- **Activity**
Copy out again, unchanged, the listing below from the line that has "key = jax.random.key(seed)" through the line that has "ffn_w_in = nrm(ks[2], (DEPTH, 2, D_MODEL, 2".

- **Extracted data**

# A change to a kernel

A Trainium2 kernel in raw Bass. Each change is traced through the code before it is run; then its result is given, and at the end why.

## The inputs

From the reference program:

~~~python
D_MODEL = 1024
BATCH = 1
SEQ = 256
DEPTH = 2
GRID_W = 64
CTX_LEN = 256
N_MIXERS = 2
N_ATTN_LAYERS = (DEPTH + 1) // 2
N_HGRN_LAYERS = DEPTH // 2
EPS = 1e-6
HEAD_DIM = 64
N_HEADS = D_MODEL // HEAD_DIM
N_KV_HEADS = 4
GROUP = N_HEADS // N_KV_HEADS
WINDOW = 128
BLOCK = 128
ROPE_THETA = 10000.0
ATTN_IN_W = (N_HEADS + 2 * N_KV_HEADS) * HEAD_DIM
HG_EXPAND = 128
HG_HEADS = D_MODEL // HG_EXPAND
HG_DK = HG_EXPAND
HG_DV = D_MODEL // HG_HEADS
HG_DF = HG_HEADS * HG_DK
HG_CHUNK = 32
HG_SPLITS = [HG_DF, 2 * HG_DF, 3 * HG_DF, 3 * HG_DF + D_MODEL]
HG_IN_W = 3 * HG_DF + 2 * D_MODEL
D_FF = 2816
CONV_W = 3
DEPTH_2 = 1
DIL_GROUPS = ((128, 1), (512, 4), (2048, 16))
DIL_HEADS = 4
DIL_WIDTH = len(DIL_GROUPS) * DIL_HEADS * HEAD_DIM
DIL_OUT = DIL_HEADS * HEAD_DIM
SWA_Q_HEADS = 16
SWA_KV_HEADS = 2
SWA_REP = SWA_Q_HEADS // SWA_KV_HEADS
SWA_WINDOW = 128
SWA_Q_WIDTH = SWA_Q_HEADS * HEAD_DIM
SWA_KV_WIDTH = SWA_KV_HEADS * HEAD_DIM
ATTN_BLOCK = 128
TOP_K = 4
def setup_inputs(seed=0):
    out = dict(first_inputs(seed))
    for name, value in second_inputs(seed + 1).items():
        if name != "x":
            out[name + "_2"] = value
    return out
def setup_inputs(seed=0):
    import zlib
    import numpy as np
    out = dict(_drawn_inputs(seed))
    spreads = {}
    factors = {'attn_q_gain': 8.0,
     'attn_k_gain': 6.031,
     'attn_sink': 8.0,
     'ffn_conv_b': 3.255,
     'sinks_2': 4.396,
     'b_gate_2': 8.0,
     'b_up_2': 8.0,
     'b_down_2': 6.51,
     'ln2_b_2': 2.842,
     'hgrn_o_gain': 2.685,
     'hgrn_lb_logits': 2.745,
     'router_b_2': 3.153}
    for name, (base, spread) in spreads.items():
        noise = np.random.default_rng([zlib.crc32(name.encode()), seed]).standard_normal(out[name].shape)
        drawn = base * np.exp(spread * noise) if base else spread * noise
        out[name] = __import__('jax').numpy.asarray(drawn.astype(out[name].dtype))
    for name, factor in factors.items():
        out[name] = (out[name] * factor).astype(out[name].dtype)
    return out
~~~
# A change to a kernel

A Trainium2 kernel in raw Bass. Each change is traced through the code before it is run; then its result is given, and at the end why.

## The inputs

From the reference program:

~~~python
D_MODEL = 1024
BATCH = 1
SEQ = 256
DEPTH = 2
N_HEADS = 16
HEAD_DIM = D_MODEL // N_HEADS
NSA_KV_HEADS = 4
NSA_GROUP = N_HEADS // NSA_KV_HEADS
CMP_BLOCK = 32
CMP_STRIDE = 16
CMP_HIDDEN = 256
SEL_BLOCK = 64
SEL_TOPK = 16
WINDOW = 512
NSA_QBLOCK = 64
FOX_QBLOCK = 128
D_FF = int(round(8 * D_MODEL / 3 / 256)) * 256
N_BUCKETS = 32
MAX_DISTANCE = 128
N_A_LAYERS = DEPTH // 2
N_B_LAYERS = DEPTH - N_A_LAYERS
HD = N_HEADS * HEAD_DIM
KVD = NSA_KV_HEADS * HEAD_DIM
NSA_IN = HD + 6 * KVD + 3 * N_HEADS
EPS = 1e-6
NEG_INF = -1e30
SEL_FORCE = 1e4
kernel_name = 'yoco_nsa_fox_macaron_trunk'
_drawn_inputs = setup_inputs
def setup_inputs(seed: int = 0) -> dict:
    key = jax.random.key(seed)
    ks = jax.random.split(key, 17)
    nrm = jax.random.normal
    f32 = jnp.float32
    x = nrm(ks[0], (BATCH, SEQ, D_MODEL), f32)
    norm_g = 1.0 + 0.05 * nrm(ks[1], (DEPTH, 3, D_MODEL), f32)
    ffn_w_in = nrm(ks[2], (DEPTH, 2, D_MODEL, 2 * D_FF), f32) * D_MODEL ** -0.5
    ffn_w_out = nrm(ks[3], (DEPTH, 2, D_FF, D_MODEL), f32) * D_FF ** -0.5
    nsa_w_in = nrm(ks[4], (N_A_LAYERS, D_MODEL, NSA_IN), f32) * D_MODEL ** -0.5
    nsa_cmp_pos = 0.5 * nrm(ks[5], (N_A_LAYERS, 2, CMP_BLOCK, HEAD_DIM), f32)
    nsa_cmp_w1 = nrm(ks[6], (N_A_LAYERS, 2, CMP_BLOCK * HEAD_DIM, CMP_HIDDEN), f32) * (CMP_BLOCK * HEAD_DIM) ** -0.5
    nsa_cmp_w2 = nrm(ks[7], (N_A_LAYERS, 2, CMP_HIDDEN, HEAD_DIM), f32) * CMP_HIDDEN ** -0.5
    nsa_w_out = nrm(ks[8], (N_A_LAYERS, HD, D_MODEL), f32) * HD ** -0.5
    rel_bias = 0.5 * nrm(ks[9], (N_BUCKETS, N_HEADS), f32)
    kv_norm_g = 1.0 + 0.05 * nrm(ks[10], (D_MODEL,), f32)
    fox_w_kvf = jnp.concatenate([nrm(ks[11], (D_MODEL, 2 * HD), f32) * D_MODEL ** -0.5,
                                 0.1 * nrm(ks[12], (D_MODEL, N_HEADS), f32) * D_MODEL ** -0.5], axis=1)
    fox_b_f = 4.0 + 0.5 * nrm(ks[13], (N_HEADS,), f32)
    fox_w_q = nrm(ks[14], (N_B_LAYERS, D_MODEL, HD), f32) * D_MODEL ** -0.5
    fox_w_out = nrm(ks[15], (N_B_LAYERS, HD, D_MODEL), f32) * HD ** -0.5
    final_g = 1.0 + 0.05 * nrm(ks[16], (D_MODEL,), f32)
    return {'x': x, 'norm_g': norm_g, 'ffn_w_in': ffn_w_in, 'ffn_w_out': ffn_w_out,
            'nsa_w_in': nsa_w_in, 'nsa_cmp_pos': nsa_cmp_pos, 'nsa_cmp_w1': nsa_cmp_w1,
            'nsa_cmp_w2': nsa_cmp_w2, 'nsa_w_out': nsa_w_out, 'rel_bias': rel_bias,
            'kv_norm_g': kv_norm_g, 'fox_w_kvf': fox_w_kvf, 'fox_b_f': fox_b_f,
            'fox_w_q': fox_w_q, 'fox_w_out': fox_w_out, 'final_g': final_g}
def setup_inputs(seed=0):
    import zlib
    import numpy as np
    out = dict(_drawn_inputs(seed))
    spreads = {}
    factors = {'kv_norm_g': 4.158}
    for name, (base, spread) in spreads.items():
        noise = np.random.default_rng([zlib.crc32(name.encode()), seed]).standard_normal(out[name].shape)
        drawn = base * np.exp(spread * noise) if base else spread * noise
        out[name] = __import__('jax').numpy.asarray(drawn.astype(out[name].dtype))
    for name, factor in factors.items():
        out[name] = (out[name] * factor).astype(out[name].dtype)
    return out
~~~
...
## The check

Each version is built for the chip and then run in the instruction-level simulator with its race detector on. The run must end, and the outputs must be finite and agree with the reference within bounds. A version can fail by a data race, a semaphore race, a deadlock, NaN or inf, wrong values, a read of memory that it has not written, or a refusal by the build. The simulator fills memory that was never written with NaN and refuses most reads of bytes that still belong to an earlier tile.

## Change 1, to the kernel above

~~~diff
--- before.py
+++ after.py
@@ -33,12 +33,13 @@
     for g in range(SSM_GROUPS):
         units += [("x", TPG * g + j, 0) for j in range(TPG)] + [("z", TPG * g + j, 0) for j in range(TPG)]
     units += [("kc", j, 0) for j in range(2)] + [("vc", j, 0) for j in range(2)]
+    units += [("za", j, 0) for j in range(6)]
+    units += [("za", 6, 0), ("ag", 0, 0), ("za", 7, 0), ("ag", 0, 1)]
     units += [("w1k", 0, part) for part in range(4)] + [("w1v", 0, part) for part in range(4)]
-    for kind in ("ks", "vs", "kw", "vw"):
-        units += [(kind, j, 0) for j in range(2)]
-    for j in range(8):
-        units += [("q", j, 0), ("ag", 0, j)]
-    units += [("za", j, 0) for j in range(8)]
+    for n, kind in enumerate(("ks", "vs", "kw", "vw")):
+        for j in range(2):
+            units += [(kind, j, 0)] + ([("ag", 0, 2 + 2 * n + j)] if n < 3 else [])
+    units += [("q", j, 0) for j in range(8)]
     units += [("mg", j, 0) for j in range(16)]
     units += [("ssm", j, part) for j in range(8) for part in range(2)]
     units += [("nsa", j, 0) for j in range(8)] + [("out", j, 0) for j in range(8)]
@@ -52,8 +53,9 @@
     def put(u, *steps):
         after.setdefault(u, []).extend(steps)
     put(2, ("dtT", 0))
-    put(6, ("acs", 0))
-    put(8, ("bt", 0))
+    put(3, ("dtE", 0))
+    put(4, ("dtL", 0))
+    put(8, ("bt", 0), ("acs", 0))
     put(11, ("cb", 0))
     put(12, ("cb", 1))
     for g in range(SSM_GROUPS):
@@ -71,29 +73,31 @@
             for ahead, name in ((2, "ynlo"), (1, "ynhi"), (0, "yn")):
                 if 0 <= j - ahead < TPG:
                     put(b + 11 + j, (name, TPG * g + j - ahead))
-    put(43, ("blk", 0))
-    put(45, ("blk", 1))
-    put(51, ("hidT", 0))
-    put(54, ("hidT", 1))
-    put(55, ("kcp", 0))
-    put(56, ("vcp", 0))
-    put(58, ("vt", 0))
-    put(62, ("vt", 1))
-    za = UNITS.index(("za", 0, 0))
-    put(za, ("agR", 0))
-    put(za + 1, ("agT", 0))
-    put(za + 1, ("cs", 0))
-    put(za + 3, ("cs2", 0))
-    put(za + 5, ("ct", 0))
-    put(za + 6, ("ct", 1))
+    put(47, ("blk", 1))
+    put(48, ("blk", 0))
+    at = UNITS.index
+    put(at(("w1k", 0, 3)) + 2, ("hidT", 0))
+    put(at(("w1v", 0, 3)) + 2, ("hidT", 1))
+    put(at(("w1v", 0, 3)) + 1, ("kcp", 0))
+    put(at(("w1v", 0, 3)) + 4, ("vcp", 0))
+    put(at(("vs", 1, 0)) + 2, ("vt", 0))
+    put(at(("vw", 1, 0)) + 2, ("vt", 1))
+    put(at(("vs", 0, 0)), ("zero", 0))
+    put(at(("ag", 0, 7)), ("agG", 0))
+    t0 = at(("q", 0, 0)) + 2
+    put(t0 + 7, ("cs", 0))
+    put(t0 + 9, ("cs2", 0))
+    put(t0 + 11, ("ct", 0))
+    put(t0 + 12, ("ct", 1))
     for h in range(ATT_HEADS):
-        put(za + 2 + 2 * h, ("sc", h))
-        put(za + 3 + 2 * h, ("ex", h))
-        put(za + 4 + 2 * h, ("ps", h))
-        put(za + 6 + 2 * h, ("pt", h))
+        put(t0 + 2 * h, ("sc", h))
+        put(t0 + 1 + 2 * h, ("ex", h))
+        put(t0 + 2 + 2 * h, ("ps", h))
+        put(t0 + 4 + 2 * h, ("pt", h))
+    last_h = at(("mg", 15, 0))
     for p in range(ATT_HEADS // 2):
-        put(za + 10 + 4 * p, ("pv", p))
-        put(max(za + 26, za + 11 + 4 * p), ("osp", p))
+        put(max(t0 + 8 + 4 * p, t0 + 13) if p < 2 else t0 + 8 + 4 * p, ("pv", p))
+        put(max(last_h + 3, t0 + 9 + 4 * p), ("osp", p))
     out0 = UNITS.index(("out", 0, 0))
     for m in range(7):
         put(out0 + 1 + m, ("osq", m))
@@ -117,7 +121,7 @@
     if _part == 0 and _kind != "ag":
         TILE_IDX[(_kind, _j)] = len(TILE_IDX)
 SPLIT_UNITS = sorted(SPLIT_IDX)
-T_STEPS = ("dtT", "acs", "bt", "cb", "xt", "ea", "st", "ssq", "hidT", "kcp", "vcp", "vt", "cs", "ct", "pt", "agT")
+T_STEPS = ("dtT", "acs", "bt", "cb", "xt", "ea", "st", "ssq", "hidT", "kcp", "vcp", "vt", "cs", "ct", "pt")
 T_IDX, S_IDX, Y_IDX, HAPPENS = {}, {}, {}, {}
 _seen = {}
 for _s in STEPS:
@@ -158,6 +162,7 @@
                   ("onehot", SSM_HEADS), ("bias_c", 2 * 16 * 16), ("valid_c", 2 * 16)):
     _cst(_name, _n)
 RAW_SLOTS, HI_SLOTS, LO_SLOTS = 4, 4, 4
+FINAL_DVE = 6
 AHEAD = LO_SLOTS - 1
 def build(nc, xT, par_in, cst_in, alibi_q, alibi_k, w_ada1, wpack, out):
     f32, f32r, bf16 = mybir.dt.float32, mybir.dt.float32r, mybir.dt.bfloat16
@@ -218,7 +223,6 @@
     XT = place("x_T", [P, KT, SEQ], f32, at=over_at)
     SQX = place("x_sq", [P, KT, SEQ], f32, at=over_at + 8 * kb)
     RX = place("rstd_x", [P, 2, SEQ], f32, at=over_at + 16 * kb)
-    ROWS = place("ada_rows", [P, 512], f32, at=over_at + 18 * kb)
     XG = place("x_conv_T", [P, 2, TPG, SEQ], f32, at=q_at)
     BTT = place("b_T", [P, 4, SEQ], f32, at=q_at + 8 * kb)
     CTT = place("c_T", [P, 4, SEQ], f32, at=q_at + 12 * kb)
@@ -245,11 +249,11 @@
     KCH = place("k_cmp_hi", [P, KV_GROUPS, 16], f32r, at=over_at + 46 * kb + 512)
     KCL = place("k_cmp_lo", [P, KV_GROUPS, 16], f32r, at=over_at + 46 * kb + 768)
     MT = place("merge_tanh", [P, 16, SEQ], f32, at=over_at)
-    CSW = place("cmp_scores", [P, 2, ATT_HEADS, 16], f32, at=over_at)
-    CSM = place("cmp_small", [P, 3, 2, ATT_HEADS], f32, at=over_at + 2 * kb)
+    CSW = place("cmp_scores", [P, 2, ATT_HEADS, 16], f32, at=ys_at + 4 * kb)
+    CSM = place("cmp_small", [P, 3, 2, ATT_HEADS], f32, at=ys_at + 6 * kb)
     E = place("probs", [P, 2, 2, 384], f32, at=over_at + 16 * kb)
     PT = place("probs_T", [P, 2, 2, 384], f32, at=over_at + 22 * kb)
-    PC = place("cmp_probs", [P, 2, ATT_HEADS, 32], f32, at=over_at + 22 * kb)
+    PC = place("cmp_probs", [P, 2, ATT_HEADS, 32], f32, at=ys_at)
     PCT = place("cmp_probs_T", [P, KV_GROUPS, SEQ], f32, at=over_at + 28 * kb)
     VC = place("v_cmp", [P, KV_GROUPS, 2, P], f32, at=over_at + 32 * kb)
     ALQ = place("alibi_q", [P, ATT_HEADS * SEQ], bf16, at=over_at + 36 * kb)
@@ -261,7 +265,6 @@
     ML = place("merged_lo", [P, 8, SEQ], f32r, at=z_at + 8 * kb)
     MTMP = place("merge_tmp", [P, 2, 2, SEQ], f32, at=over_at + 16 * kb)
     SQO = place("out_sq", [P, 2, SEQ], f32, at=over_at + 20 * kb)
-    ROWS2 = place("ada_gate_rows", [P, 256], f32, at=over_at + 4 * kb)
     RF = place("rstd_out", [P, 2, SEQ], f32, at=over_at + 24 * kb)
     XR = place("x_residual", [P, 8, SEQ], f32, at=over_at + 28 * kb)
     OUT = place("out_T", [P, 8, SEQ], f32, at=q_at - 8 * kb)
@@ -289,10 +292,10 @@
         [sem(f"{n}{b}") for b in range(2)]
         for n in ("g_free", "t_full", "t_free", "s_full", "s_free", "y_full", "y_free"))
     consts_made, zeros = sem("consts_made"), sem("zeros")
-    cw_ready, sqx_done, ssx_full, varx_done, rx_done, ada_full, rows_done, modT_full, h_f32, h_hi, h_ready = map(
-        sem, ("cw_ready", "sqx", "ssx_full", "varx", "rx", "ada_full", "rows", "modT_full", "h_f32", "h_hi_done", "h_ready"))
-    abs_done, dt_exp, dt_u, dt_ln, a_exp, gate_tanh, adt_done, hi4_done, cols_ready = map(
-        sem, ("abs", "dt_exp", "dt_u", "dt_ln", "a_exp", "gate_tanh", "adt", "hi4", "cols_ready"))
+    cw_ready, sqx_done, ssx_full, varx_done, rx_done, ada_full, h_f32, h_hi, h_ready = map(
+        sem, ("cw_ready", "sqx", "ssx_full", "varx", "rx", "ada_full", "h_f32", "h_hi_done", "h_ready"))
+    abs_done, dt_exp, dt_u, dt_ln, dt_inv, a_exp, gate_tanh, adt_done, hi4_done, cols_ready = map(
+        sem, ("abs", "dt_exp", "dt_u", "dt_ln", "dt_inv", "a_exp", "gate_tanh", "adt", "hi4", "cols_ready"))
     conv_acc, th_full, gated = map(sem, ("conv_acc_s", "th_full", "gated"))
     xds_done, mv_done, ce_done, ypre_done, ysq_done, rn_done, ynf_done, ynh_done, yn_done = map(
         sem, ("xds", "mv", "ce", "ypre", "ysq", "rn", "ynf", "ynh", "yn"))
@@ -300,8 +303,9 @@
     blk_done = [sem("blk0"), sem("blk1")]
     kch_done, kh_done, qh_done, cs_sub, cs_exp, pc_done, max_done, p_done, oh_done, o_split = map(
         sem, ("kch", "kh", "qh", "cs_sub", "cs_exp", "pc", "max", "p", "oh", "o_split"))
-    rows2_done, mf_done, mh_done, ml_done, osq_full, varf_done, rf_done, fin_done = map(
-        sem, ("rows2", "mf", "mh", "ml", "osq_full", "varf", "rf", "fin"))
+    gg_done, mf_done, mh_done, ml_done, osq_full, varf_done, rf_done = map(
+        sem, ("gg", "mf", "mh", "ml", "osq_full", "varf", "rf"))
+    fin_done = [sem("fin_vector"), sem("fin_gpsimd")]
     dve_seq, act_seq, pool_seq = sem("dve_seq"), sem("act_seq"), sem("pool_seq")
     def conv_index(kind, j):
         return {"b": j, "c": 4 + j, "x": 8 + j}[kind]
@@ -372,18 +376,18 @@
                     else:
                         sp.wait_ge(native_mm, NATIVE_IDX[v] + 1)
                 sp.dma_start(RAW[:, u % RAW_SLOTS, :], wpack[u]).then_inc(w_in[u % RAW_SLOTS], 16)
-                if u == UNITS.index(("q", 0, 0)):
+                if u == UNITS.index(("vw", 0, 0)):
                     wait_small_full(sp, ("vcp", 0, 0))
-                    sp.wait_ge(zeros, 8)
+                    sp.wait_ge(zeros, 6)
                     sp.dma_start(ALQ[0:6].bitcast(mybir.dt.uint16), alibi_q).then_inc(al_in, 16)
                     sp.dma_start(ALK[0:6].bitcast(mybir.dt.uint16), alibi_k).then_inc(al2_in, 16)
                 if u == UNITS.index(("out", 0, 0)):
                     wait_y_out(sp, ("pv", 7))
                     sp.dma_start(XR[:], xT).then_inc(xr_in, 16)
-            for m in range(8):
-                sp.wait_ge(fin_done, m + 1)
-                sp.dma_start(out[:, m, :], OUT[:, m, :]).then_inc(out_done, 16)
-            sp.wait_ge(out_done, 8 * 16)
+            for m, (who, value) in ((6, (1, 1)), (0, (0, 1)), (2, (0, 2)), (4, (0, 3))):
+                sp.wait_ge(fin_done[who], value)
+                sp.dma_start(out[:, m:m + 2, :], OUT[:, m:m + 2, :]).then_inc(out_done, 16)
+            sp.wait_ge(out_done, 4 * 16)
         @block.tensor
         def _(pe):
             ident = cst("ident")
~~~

- **Exercise response**
    key = jax.random.key(seed)
    ks = jax.random.split(key, 17)
    nrm = jax.random.normal
    f32 = jnp.float32
    x = nrm(ks[0], (BATCH, SEQ, D_MODEL), f32)
    norm_g = 1.0 + 0.05 * nrm(ks[1], (DEPTH, 3, D_MODEL), f32)
    ffn_w_in = nrm(ks[2], (DEPTH, 2, D_MODEL, 2 * D_FF), f32) * D_MODEL ** -0.5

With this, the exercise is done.